▶ **Task details**
Pick out the lines below that include the string "first".

● ● ●

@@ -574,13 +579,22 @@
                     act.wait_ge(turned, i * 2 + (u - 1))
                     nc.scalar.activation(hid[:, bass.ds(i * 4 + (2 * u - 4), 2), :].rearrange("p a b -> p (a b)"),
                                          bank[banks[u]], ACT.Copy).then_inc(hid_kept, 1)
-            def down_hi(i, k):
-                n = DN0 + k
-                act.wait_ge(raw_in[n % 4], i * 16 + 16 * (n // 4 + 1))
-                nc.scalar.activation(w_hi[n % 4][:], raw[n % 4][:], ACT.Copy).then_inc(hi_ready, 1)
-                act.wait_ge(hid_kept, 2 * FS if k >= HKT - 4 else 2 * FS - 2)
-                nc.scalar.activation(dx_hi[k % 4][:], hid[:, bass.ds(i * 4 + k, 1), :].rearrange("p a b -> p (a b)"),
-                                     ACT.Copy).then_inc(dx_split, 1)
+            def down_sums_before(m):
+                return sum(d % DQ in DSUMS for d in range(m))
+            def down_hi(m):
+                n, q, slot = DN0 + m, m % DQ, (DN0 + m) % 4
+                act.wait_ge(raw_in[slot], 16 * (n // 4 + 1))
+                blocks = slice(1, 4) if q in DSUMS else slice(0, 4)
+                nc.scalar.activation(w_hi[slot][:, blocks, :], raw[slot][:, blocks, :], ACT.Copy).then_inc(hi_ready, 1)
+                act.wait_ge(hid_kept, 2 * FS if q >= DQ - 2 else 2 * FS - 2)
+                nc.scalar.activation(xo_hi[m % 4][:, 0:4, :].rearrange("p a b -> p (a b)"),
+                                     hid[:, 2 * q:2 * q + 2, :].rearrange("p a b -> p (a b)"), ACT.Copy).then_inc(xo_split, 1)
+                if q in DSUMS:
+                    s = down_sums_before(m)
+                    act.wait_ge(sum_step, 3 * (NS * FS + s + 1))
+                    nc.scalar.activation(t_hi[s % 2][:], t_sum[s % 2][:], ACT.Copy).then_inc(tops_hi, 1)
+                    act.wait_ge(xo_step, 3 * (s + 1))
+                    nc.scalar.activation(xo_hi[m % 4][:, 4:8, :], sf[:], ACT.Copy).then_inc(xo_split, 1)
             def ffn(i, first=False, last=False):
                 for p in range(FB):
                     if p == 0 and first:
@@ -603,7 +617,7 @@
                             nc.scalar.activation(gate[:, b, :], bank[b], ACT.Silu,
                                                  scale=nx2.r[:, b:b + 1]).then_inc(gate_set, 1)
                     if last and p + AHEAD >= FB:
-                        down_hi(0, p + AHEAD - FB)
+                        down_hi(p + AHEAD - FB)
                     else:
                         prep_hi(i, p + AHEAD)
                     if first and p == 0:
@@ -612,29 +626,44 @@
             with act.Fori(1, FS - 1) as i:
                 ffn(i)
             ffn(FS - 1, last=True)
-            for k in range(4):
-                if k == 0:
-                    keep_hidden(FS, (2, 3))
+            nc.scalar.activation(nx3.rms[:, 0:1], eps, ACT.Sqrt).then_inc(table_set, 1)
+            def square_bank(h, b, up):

● ● ●

▶ **Reply**
             def ffn(i, first=False, last=False):
                     if p == 0 and first:
                     if first and p == 0:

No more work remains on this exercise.